(Supplied entries begins)
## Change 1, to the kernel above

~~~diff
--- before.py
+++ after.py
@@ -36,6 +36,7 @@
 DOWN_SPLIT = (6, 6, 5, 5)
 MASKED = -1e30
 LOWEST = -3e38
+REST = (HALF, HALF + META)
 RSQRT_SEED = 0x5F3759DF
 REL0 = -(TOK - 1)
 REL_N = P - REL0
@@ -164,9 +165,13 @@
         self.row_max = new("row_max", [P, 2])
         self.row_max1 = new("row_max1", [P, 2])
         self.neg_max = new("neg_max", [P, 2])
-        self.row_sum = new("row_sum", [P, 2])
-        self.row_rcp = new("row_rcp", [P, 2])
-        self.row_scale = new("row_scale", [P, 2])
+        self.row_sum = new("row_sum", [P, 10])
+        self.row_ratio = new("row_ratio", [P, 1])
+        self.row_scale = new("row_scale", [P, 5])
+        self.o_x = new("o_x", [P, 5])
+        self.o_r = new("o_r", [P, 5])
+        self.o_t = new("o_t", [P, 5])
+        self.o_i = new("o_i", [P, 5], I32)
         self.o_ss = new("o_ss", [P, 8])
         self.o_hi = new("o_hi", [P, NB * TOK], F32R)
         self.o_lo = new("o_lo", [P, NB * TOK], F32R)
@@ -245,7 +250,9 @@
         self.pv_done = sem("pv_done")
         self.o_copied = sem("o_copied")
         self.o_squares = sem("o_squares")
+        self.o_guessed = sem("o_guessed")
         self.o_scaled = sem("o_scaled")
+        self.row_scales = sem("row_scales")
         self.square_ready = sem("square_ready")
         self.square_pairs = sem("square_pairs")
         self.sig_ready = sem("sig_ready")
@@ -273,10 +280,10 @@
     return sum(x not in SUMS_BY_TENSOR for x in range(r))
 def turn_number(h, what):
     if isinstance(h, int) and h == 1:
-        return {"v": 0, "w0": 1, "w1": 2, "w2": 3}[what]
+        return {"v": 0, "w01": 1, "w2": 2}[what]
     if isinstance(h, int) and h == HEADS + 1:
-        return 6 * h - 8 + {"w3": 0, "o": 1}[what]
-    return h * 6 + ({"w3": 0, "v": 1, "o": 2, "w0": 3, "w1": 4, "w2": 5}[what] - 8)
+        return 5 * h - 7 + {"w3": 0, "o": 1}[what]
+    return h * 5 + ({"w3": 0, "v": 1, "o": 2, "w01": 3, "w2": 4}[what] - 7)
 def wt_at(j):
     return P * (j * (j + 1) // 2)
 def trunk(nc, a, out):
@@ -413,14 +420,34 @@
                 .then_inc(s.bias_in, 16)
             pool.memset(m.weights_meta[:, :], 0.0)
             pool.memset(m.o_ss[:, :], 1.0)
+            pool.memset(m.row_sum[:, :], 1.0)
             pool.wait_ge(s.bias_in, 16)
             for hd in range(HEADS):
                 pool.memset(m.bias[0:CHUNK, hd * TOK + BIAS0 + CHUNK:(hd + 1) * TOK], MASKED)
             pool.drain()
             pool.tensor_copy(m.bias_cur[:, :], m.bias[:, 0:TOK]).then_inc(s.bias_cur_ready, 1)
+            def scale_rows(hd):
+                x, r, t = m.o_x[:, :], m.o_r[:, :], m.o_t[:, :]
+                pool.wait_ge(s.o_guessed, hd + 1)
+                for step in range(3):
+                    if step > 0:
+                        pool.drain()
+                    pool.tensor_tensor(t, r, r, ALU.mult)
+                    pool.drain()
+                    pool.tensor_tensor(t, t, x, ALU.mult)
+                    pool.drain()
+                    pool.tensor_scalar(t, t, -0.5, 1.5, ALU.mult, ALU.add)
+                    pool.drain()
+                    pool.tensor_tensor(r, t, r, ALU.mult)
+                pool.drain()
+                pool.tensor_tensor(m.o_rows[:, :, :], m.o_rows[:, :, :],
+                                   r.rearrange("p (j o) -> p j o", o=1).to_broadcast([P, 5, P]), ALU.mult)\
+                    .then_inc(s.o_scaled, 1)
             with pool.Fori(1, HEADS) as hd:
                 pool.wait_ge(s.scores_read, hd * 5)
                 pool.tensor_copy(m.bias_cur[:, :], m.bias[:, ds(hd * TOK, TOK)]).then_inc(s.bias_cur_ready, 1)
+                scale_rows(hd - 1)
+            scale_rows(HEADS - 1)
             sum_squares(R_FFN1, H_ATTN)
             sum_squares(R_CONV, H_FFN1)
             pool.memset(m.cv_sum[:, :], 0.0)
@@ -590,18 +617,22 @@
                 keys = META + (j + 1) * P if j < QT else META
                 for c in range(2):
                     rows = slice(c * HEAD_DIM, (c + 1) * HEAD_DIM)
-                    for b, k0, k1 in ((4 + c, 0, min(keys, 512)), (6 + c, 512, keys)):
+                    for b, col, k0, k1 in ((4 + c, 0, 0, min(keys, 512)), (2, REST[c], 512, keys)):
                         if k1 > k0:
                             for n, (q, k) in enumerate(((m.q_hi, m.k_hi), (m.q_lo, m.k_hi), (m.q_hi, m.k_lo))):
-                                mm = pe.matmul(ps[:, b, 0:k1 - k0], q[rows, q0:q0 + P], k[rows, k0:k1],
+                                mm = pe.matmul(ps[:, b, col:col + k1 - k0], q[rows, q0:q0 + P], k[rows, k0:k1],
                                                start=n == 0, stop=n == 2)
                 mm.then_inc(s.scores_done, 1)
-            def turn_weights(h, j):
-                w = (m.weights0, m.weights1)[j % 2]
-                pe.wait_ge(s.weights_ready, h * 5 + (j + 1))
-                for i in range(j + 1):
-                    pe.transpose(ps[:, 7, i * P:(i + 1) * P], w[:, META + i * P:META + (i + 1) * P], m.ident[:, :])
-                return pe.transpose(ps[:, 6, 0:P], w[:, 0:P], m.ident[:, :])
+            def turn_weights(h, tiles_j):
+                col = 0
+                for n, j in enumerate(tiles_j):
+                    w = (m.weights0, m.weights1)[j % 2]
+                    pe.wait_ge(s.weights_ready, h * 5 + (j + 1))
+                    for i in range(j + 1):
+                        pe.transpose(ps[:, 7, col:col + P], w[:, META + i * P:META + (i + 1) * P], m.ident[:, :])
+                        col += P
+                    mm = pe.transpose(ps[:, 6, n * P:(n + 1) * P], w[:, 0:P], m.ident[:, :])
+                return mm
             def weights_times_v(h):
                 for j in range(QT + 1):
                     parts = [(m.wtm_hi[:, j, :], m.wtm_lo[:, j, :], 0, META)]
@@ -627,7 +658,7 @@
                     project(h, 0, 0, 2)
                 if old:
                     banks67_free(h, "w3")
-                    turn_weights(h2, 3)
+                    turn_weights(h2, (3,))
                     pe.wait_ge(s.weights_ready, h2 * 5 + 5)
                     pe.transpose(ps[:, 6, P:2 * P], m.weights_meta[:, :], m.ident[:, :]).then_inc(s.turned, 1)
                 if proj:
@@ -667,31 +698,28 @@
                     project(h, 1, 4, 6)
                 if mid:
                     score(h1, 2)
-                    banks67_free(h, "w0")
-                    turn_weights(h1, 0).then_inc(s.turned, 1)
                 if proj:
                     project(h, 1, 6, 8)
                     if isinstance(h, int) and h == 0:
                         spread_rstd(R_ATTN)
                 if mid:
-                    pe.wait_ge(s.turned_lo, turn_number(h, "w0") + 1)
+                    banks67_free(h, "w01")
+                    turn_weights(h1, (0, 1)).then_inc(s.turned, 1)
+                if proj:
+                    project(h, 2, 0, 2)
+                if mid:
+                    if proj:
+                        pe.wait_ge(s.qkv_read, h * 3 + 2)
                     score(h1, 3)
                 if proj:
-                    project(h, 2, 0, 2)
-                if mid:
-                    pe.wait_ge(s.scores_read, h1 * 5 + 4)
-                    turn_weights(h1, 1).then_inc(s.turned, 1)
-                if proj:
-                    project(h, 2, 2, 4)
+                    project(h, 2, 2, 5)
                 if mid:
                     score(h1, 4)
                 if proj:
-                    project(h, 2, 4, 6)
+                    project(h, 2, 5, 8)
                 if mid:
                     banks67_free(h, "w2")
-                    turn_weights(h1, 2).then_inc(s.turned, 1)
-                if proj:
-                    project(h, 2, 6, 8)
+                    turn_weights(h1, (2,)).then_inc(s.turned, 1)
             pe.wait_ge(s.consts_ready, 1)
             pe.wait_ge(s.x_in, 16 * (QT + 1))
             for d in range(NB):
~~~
(Supplied entries ends)
Instructions to follow: When a line contains the string "MASKED", count that line; once every line of the records has been checked, state the count alone.

Completed task: 2